- Task requirements -
Every line containing the word "both" is to be copied from the data below.

- Extracted data -

▼

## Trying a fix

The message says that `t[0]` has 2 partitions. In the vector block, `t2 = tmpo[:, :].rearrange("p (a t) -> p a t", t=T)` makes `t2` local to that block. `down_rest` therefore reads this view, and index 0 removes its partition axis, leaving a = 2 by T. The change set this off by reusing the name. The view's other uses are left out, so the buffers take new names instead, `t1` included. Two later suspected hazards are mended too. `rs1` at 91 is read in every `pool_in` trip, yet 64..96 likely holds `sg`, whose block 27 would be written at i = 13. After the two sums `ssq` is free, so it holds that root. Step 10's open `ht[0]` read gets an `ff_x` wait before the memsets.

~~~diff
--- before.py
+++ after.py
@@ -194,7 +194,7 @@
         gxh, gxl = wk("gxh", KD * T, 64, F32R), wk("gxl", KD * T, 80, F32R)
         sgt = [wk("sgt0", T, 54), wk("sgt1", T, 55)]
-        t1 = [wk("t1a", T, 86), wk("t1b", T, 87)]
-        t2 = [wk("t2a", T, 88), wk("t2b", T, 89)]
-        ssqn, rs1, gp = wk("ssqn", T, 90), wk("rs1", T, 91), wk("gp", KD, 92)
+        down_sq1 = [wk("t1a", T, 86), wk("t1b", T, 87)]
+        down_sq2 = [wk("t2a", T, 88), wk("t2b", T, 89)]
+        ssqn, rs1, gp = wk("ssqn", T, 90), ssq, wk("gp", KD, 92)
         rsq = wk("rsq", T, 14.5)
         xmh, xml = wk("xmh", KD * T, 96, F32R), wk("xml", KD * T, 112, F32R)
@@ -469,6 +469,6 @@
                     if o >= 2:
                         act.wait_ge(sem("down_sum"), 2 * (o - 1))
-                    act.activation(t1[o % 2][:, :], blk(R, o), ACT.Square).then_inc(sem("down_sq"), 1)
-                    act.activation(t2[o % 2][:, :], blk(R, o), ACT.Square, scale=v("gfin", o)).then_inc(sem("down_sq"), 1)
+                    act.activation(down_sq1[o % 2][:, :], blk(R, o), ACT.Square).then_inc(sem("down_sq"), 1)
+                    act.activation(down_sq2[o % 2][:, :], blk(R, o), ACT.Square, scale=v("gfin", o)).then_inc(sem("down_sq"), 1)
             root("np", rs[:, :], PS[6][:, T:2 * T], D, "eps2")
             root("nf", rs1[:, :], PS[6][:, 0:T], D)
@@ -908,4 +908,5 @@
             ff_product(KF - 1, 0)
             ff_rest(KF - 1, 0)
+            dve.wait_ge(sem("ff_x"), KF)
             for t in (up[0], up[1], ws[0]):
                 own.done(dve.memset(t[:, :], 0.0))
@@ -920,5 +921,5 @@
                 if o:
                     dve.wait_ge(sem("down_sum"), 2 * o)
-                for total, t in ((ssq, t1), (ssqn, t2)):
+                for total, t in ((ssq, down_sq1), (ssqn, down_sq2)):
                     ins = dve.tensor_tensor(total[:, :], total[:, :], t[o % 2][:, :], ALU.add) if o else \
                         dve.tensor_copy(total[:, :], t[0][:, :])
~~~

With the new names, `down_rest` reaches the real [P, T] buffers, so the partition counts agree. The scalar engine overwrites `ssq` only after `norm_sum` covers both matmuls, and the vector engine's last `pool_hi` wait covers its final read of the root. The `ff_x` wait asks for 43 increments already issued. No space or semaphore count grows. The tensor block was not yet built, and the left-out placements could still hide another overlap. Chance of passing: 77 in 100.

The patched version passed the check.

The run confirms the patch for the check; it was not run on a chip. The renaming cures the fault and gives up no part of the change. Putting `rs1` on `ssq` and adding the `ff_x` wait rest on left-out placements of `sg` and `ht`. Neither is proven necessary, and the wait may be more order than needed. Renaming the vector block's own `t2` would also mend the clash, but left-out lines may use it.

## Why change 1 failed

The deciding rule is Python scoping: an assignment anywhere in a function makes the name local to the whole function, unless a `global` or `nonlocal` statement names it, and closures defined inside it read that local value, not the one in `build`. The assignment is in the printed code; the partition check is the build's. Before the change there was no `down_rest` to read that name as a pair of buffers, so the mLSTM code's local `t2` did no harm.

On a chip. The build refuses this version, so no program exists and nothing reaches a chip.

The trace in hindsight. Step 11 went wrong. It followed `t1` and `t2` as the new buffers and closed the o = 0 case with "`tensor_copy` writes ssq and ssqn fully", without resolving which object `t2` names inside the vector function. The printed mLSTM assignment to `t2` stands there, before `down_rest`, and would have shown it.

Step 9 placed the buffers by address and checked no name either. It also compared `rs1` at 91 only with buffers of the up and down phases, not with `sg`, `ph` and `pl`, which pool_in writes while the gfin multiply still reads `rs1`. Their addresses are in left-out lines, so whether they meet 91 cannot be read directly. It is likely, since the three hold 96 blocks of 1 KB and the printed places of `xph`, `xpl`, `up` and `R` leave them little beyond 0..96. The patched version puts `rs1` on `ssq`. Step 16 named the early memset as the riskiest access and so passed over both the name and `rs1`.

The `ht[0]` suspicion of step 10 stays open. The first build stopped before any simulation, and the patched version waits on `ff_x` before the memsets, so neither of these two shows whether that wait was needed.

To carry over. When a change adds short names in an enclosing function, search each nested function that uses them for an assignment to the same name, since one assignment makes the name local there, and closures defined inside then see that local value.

▲

- Exercise answer -
With the new names, `down_rest` reaches the real [P, T] buffers, so the partition counts agree. The scalar engine overwrites `ssq` only after `norm_sum` covers both matmuls, and the vector engine's last `pool_hi` wait covers its final read of the root. The `ff_x` wait asks for 43 increments already issued. No space or semaphore count grows. The tensor block was not yet built, and the left-out placements could still hide another overlap. Chance of passing: 77 in 100.
Step 9 placed the buffers by address and checked no name either. It also compared `rs1` at 91 only with buffers of the up and down phases, not with `sg`, `ph` and `pl`, which pool_in writes while the gfin multiply still reads `rs1`. Their addresses are in left-out lines, so whether they meet 91 cannot be read directly. It is likely, since the three hold 96 blocks of 1 KB and the printed places of `xph`, `xpl`, `up` and `R` leave them little beyond 0..96. The patched version puts `rs1` on `ssq`. Step 16 named the early memset as the riskiest access and so passed over both the name and `rs1`.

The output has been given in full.